§ Task
All lines of the entries with "matmul" in them must be listed.

-------- The input --------

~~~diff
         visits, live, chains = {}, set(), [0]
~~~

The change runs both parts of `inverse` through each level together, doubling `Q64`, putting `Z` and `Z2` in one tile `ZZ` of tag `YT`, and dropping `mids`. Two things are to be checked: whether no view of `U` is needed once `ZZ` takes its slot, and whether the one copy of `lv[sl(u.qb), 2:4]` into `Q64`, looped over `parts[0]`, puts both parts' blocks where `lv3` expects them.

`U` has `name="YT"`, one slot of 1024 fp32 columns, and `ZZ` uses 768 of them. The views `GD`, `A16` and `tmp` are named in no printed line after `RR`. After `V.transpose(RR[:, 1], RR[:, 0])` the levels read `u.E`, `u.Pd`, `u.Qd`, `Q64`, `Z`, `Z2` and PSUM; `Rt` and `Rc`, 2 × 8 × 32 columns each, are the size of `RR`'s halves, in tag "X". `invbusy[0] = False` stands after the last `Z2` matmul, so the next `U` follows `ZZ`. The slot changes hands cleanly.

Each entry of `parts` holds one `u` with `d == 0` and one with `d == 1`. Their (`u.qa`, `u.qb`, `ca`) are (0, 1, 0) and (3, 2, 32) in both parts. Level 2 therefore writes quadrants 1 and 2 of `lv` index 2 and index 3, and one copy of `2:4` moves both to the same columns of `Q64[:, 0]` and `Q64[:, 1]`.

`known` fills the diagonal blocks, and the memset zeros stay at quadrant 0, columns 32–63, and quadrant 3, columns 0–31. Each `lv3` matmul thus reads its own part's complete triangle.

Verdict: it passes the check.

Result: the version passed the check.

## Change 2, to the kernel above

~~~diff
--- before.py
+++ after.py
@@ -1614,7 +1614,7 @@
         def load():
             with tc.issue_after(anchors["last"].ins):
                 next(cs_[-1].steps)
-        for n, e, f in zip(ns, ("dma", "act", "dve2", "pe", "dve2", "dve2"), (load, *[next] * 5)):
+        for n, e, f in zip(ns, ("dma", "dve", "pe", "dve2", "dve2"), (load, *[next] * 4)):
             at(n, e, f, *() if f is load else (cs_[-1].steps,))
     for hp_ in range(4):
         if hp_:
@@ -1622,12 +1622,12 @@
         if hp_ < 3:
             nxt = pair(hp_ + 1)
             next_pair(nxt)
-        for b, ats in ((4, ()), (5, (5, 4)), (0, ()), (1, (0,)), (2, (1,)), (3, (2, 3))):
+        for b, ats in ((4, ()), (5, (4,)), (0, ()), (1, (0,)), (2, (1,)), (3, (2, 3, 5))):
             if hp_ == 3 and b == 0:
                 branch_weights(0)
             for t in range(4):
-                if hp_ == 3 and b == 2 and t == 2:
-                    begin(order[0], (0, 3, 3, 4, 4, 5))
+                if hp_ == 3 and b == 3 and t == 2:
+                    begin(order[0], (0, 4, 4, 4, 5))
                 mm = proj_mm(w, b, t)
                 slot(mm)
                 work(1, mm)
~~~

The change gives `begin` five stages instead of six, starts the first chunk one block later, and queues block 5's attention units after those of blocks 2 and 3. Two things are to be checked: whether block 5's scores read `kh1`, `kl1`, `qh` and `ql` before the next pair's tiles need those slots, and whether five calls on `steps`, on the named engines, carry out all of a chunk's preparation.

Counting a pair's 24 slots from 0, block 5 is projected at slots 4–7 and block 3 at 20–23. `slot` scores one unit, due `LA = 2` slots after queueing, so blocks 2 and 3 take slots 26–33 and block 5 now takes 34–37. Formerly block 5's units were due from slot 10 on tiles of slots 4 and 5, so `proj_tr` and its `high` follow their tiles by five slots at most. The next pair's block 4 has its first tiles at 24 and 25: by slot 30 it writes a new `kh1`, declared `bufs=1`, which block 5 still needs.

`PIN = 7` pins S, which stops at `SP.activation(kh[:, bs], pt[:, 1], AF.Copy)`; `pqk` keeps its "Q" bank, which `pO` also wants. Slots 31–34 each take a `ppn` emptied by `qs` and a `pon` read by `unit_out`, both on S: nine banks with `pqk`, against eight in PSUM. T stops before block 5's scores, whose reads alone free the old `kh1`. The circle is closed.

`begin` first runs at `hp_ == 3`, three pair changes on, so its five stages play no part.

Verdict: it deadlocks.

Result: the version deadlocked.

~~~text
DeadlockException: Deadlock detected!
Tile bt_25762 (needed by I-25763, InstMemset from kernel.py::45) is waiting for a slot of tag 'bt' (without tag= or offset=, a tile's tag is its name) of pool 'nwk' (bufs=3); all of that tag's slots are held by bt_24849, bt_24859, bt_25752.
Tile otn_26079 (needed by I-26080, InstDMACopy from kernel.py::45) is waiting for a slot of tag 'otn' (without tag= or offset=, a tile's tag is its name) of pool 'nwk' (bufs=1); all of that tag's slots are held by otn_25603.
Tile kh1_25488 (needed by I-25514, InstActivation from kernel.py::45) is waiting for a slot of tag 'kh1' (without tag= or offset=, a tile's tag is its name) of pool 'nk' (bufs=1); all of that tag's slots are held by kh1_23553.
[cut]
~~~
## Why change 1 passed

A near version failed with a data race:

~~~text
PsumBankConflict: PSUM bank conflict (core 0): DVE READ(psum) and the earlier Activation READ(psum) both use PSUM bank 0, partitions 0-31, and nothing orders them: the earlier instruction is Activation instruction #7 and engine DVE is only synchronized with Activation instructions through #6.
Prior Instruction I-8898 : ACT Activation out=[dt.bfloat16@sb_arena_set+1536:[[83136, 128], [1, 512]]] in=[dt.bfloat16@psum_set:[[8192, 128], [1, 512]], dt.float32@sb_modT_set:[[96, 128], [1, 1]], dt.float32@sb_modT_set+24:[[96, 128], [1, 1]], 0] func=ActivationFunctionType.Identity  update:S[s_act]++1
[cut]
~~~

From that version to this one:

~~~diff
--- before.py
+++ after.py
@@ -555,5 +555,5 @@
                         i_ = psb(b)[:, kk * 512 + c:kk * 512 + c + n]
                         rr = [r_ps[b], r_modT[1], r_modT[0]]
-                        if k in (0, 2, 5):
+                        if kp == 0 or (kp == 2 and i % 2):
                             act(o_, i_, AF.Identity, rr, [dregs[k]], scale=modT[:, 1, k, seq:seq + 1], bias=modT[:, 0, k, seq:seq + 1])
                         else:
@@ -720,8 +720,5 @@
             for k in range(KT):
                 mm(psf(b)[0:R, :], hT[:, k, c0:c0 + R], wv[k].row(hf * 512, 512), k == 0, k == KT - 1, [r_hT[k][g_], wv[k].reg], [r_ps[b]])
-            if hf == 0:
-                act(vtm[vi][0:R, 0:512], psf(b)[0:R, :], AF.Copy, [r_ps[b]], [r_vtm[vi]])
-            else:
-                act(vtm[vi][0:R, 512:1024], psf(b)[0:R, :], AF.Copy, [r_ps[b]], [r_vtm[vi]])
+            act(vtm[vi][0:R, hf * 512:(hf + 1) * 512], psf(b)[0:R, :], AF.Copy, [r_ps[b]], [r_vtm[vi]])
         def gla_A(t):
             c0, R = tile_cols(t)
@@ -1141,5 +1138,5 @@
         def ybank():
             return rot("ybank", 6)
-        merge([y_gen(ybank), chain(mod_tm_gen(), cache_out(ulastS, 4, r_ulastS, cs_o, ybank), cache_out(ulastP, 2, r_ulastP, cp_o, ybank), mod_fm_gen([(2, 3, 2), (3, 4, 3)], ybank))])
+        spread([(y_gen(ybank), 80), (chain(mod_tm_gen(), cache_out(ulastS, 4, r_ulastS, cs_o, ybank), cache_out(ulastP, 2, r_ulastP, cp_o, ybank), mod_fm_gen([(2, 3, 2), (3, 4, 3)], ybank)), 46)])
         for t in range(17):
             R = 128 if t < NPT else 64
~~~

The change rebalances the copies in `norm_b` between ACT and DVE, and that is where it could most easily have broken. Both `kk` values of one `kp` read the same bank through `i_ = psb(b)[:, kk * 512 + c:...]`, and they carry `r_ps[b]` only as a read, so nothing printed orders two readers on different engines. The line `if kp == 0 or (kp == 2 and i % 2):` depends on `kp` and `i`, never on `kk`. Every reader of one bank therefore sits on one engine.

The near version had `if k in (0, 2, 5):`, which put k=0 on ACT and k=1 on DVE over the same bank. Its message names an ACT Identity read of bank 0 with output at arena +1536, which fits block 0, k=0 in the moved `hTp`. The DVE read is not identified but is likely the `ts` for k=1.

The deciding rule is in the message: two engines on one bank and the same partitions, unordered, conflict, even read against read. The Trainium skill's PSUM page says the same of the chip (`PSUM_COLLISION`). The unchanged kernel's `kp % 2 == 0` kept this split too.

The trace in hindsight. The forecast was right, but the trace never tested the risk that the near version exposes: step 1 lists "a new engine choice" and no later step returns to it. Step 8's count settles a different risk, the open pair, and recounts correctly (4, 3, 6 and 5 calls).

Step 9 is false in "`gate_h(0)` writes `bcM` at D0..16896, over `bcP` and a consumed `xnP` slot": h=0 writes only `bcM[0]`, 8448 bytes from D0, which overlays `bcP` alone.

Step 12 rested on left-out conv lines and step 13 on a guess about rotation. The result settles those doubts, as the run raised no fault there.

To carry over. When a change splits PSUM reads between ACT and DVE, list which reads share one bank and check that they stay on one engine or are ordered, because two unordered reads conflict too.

--------

§ Task answer
`U` has `name="YT"`, one slot of 1024 fp32 columns, and `ZZ` uses 768 of them. The views `GD`, `A16` and `tmp` are named in no printed line after `RR`. After `V.transpose(RR[:, 1], RR[:, 0])` the levels read `u.E`, `u.Pd`, `u.Qd`, `Q64`, `Z`, `Z2` and PSUM; `Rt` and `Rc`, 2 × 8 × 32 columns each, are the size of `RR`'s halves, in tag "X". `invbusy[0] = False` stands after the last `Z2` matmul, so the next `U` follows `ZZ`. The slot changes hands cleanly.
`known` fills the diagonal blocks, and the memset zeros stay at quadrant 0, columns 32–63, and quadrant 3, columns 0–31. Each `lv3` matmul thus reads its own part's complete triangle.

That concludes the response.